+++ DATA SUPPLIED
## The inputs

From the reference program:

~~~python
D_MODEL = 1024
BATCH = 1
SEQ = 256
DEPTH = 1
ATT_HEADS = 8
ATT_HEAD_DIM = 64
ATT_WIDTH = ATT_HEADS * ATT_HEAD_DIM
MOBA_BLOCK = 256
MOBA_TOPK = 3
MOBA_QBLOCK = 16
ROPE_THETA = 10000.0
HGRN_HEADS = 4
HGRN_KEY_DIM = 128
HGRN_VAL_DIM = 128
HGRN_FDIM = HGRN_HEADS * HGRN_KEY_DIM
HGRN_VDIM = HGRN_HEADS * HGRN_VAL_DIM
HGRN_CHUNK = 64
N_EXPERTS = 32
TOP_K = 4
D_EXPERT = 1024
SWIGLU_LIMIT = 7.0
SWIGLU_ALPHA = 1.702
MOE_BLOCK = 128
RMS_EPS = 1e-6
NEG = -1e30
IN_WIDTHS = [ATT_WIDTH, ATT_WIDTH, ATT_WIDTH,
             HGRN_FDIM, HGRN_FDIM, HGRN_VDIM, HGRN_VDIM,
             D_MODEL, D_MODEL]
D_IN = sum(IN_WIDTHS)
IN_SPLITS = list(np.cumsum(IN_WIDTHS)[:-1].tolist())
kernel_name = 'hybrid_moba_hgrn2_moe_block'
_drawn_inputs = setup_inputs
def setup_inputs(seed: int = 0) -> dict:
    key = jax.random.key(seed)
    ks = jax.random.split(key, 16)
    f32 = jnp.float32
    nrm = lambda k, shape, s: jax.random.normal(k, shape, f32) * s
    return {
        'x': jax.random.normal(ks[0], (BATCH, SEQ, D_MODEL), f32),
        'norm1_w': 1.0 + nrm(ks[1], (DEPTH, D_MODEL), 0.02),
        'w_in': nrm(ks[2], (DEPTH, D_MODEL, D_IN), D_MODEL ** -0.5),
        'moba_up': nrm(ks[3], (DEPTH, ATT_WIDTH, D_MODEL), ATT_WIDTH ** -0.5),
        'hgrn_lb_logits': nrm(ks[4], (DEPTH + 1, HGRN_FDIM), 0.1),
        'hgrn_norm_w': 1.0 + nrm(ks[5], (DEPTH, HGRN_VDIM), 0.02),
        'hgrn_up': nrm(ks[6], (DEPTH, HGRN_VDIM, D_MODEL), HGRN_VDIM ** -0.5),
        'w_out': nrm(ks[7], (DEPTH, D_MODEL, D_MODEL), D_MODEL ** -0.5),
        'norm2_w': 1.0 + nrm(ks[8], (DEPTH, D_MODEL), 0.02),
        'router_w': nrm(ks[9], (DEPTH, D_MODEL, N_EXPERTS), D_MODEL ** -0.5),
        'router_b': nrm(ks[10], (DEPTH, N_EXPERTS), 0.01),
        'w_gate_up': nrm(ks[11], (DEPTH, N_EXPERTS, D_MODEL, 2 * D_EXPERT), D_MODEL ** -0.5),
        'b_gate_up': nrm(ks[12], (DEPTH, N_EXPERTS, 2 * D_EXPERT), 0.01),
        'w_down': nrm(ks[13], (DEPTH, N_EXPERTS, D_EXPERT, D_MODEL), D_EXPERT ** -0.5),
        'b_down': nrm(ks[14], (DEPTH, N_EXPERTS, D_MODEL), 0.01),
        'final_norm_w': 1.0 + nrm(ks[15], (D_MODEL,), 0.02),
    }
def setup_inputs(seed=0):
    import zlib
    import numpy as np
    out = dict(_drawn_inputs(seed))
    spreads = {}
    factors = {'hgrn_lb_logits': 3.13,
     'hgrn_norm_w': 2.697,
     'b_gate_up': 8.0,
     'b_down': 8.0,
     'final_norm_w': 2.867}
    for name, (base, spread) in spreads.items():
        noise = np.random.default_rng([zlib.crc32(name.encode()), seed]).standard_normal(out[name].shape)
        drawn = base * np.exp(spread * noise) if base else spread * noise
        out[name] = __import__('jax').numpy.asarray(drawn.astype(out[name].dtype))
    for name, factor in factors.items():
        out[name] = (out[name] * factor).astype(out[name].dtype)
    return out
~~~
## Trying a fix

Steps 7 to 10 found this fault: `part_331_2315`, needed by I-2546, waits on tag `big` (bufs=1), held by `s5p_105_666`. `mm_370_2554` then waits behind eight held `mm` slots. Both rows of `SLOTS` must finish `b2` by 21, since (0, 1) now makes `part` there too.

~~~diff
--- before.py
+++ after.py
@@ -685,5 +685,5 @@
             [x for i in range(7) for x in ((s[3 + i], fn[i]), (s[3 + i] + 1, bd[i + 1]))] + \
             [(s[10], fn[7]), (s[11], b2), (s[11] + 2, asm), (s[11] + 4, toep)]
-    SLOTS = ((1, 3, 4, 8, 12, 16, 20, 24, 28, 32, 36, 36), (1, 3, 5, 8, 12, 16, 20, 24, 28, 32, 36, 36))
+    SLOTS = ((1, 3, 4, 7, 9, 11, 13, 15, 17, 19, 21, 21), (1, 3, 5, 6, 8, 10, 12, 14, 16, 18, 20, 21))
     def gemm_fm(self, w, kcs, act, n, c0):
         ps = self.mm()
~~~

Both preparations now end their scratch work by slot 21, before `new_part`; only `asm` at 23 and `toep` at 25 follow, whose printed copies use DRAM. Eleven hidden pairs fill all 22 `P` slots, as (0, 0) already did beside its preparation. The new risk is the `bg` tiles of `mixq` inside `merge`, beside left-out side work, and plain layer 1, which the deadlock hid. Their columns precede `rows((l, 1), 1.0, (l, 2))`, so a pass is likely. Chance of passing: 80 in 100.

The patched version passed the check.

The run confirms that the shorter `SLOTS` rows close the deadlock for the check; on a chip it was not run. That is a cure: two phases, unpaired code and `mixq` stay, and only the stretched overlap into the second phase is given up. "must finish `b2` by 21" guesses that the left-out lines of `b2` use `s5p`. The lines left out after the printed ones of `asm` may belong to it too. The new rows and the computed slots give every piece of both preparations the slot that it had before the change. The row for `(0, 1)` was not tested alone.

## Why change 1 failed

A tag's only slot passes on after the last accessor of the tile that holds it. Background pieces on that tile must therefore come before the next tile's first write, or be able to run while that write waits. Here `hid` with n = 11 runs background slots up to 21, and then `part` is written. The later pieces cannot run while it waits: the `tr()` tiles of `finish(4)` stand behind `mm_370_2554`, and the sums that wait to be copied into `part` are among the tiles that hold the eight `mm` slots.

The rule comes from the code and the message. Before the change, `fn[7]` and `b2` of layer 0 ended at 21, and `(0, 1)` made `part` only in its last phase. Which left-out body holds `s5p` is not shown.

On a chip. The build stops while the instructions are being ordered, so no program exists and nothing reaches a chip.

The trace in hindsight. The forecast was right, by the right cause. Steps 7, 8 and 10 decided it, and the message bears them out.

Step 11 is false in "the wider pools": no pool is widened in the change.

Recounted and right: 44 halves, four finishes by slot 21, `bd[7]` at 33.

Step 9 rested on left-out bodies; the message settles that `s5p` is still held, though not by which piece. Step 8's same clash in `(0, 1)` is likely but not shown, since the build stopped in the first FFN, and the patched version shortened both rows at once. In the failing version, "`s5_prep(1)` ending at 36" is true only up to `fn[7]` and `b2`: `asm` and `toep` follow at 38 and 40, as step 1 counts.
++++++
TASK ITEM:
Could you copy out all the material word for word?

SOLUTION FOR THIS EXERCISE:
## The inputs

From the reference program:

~~~python
D_MODEL = 1024
BATCH = 1
SEQ = 256
DEPTH = 1
ATT_HEADS = 8
ATT_HEAD_DIM = 64
ATT_WIDTH = ATT_HEADS * ATT_HEAD_DIM
MOBA_BLOCK = 256
MOBA_TOPK = 3
MOBA_QBLOCK = 16
ROPE_THETA = 10000.0
HGRN_HEADS = 4
HGRN_KEY_DIM = 128
HGRN_VAL_DIM = 128
HGRN_FDIM = HGRN_HEADS * HGRN_KEY_DIM
HGRN_VDIM = HGRN_HEADS * HGRN_VAL_DIM
HGRN_CHUNK = 64
N_EXPERTS = 32
TOP_K = 4
D_EXPERT = 1024
SWIGLU_LIMIT = 7.0
SWIGLU_ALPHA = 1.702
MOE_BLOCK = 128
RMS_EPS = 1e-6
NEG = -1e30
IN_WIDTHS = [ATT_WIDTH, ATT_WIDTH, ATT_WIDTH,
             HGRN_FDIM, HGRN_FDIM, HGRN_VDIM, HGRN_VDIM,
             D_MODEL, D_MODEL]
D_IN = sum(IN_WIDTHS)
IN_SPLITS = list(np.cumsum(IN_WIDTHS)[:-1].tolist())
kernel_name = 'hybrid_moba_hgrn2_moe_block'
_drawn_inputs = setup_inputs
def setup_inputs(seed: int = 0) -> dict:
    key = jax.random.key(seed)
    ks = jax.random.split(key, 16)
    f32 = jnp.float32
    nrm = lambda k, shape, s: jax.random.normal(k, shape, f32) * s
    return {
        'x': jax.random.normal(ks[0], (BATCH, SEQ, D_MODEL), f32),
        'norm1_w': 1.0 + nrm(ks[1], (DEPTH, D_MODEL), 0.02),
        'w_in': nrm(ks[2], (DEPTH, D_MODEL, D_IN), D_MODEL ** -0.5),
        'moba_up': nrm(ks[3], (DEPTH, ATT_WIDTH, D_MODEL), ATT_WIDTH ** -0.5),
        'hgrn_lb_logits': nrm(ks[4], (DEPTH + 1, HGRN_FDIM), 0.1),
        'hgrn_norm_w': 1.0 + nrm(ks[5], (DEPTH, HGRN_VDIM), 0.02),
        'hgrn_up': nrm(ks[6], (DEPTH, HGRN_VDIM, D_MODEL), HGRN_VDIM ** -0.5),
        'w_out': nrm(ks[7], (DEPTH, D_MODEL, D_MODEL), D_MODEL ** -0.5),
        'norm2_w': 1.0 + nrm(ks[8], (DEPTH, D_MODEL), 0.02),
        'router_w': nrm(ks[9], (DEPTH, D_MODEL, N_EXPERTS), D_MODEL ** -0.5),
        'router_b': nrm(ks[10], (DEPTH, N_EXPERTS), 0.01),
        'w_gate_up': nrm(ks[11], (DEPTH, N_EXPERTS, D_MODEL, 2 * D_EXPERT), D_MODEL ** -0.5),
        'b_gate_up': nrm(ks[12], (DEPTH, N_EXPERTS, 2 * D_EXPERT), 0.01),
        'w_down': nrm(ks[13], (DEPTH, N_EXPERTS, D_EXPERT, D_MODEL), D_EXPERT ** -0.5),
        'b_down': nrm(ks[14], (DEPTH, N_EXPERTS, D_MODEL), 0.01),
        'final_norm_w': 1.0 + nrm(ks[15], (D_MODEL,), 0.02),
    }
def setup_inputs(seed=0):
    import zlib
    import numpy as np
    out = dict(_drawn_inputs(seed))
    spreads = {}
    factors = {'hgrn_lb_logits': 3.13,
     'hgrn_norm_w': 2.697,
     'b_gate_up': 8.0,
     'b_down': 8.0,
     'final_norm_w': 2.867}
    for name, (base, spread) in spreads.items():
        noise = np.random.default_rng([zlib.crc32(name.encode()), seed]).standard_normal(out[name].shape)
        drawn = base * np.exp(spread * noise) if base else spread * noise
        out[name] = __import__('jax').numpy.asarray(drawn.astype(out[name].dtype))
    for name, factor in factors.items():
        out[name] = (out[name] * factor).astype(out[name].dtype)
    return out
~~~
## Trying a fix

Steps 7 to 10 found this fault: `part_331_2315`, needed by I-2546, waits on tag `big` (bufs=1), held by `s5p_105_666`. `mm_370_2554` then waits behind eight held `mm` slots. Both rows of `SLOTS` must finish `b2` by 21, since (0, 1) now makes `part` there too.

~~~diff
--- before.py
+++ after.py
@@ -685,5 +685,5 @@
             [x for i in range(7) for x in ((s[3 + i], fn[i]), (s[3 + i] + 1, bd[i + 1]))] + \
             [(s[10], fn[7]), (s[11], b2), (s[11] + 2, asm), (s[11] + 4, toep)]
-    SLOTS = ((1, 3, 4, 8, 12, 16, 20, 24, 28, 32, 36, 36), (1, 3, 5, 8, 12, 16, 20, 24, 28, 32, 36, 36))
+    SLOTS = ((1, 3, 4, 7, 9, 11, 13, 15, 17, 19, 21, 21), (1, 3, 5, 6, 8, 10, 12, 14, 16, 18, 20, 21))
     def gemm_fm(self, w, kcs, act, n, c0):
         ps = self.mm()
~~~

Both preparations now end their scratch work by slot 21, before `new_part`; only `asm` at 23 and `toep` at 25 follow, whose printed copies use DRAM. Eleven hidden pairs fill all 22 `P` slots, as (0, 0) already did beside its preparation. The new risk is the `bg` tiles of `mixq` inside `merge`, beside left-out side work, and plain layer 1, which the deadlock hid. Their columns precede `rows((l, 1), 1.0, (l, 2))`, so a pass is likely. Chance of passing: 80 in 100.

The patched version passed the check.

The run confirms that the shorter `SLOTS` rows close the deadlock for the check; on a chip it was not run. That is a cure: two phases, unpaired code and `mixq` stay, and only the stretched overlap into the second phase is given up. "must finish `b2` by 21" guesses that the left-out lines of `b2` use `s5p`. The lines left out after the printed ones of `asm` may belong to it too. The new rows and the computed slots give every piece of both preparations the slot that it had before the change. The row for `(0, 1)` was not tested alone.

## Why change 1 failed

A tag's only slot passes on after the last accessor of the tile that holds it. Background pieces on that tile must therefore come before the next tile's first write, or be able to run while that write waits. Here `hid` with n = 11 runs background slots up to 21, and then `part` is written. The later pieces cannot run while it waits: the `tr()` tiles of `finish(4)` stand behind `mm_370_2554`, and the sums that wait to be copied into `part` are among the tiles that hold the eight `mm` slots.

The rule comes from the code and the message. Before the change, `fn[7]` and `b2` of layer 0 ended at 21, and `(0, 1)` made `part` only in its last phase. Which left-out body holds `s5p` is not shown.

On a chip. The build stops while the instructions are being ordered, so no program exists and nothing reaches a chip.

The trace in hindsight. The forecast was right, by the right cause. Steps 7, 8 and 10 decided it, and the message bears them out.

Step 11 is false in "the wider pools": no pool is widened in the change.

Recounted and right: 44 halves, four finishes by slot 21, `bd[7]` at 33.

Step 9 rested on left-out bodies; the message settles that `s5p` is still held, though not by which piece. Step 8's same clash in `(0, 1)` is likely but not shown, since the build stopped in the first FFN, and the patched version shortened both rows at once. In the failing version, "`s5_prep(1)` ending at 36" is true only up to `fn[7]` and `b2`: `asm` and `toep` follow at 38 and 40, as step 1 counts.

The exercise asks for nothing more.